[GIVEN INFORMATION Boundary: Start]

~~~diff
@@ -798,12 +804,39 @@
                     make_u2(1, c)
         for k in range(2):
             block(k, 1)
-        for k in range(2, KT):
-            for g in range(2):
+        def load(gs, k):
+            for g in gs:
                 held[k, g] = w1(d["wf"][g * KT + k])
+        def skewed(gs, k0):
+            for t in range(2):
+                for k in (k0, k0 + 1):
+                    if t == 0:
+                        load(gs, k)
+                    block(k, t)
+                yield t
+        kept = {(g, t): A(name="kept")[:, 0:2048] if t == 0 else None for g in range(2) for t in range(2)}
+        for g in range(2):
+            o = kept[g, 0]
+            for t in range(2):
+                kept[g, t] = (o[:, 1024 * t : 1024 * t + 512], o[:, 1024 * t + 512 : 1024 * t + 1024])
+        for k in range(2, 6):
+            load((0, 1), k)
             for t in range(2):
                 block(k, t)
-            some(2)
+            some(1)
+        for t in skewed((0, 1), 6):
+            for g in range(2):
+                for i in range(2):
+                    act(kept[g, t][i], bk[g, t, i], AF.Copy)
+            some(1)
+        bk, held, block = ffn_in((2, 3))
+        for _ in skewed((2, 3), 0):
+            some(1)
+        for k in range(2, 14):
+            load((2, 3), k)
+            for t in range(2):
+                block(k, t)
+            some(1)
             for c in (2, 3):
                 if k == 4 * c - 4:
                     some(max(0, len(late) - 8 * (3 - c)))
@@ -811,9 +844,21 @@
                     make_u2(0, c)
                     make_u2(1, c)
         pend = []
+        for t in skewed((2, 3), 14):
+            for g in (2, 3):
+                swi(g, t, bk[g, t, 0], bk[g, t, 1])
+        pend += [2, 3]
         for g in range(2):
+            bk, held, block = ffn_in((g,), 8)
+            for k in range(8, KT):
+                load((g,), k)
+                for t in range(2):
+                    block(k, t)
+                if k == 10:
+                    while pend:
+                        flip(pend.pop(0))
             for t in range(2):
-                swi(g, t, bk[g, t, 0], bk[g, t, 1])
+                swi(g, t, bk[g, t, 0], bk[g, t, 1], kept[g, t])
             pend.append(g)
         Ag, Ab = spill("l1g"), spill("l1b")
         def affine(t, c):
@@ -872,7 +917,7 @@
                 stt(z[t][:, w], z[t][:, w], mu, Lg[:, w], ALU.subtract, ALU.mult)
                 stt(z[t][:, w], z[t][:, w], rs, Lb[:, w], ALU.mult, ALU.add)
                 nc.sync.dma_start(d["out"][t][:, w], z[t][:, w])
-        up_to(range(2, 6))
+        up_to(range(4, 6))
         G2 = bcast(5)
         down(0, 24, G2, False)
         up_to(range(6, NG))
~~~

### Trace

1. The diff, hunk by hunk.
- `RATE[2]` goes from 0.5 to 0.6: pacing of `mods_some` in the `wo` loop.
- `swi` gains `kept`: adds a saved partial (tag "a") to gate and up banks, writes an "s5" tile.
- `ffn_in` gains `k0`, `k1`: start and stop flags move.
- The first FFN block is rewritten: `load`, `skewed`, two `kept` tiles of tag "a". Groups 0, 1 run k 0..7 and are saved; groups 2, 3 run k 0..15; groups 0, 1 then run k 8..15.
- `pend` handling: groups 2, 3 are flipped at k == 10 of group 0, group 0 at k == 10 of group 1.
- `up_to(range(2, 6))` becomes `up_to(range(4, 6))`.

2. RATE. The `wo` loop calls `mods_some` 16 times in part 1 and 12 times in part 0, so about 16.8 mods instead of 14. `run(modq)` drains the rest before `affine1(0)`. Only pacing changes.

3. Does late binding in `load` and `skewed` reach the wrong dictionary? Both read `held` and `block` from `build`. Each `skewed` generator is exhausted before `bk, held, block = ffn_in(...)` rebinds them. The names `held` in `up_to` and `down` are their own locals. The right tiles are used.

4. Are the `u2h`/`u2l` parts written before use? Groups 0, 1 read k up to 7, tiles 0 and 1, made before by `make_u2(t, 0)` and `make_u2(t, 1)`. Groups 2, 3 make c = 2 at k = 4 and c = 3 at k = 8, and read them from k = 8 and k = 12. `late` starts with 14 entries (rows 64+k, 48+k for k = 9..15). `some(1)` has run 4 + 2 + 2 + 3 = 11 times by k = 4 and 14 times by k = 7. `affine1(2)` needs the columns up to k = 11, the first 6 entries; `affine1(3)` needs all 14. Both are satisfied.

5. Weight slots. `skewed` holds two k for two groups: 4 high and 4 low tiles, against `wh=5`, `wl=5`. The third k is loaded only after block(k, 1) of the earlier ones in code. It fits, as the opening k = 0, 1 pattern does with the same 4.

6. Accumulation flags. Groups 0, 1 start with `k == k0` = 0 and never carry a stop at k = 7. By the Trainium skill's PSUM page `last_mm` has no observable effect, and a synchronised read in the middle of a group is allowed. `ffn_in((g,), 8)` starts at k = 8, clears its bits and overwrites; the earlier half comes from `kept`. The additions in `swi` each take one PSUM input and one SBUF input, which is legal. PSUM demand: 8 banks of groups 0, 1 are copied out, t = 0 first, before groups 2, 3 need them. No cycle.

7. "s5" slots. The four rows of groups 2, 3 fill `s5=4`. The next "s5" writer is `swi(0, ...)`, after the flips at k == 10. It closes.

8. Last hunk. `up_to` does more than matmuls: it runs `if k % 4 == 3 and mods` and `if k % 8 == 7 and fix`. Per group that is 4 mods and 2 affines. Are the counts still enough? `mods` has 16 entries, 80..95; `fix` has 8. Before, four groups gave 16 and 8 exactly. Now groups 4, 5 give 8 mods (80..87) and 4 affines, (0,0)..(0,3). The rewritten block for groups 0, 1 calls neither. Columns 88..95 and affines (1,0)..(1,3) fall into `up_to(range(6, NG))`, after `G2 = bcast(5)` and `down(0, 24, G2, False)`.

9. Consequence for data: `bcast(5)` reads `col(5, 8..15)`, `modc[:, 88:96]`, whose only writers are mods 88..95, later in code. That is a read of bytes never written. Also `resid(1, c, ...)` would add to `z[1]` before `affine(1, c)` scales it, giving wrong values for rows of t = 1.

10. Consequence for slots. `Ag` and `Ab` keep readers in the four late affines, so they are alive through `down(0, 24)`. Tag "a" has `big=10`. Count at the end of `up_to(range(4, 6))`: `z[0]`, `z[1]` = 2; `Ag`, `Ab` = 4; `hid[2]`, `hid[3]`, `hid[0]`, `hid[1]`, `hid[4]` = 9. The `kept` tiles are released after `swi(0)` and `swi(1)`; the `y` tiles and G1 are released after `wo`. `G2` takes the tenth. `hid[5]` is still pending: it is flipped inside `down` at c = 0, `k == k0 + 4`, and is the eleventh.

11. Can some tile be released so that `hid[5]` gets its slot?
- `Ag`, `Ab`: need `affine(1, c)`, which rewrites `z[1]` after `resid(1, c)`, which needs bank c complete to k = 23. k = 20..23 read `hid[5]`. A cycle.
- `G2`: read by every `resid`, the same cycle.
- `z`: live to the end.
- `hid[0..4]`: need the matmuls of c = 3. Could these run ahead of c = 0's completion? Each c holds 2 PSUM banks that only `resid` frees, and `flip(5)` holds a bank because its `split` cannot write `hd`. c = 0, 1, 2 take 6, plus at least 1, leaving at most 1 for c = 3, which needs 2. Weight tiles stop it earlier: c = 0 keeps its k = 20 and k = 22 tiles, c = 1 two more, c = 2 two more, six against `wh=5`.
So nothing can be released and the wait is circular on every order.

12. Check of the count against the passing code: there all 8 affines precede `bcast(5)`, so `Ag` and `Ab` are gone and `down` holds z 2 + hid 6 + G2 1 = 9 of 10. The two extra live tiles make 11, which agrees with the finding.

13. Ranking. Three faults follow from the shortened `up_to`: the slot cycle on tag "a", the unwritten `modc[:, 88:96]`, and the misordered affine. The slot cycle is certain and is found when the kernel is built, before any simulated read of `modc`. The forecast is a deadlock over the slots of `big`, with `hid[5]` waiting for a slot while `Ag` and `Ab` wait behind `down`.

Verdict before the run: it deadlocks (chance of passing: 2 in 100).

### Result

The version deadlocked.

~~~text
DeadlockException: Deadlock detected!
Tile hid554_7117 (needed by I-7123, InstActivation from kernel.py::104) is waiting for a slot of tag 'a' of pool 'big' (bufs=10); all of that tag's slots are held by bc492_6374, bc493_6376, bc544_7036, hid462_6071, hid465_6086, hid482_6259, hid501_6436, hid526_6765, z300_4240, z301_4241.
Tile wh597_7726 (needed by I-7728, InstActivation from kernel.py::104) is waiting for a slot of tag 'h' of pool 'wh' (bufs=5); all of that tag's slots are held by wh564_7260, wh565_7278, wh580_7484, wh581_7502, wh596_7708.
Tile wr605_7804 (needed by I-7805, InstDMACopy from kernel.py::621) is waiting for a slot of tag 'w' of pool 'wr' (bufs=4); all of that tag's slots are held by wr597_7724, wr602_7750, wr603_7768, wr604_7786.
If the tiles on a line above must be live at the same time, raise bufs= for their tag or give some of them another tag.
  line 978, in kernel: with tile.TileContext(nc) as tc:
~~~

[GIVEN INFORMATION Boundary: End]

_PROBLEM DETAILS_:
Above are the records. Copy the lines beginning at the one that has "12. Check of" and ending with the one that has "DeadlockException: Deadlock detected!", unchanged.

_THE COMPLETED TASK_:
12. Check of the count against the passing code: there all 8 affines precede `bcast(5)`, so `Ag` and `Ab` are gone and `down` holds z 2 + hid 6 + G2 1 = 9 of 10. The two extra live tiles make 11, which agrees with the finding.

13. Ranking. Three faults follow from the shortened `up_to`: the slot cycle on tag "a", the unwritten `modc[:, 88:96]`, and the misordered affine. The slot cycle is certain and is found when the kernel is built, before any simulated read of `modc`. The forecast is a deadlock over the slots of `big`, with `hid[5]` waiting for a slot while `Ag` and `Ab` wait behind `down`.

Verdict before the run: it deadlocks (chance of passing: 2 in 100).

### Result

The version deadlocked.

~~~text
DeadlockException: Deadlock detected!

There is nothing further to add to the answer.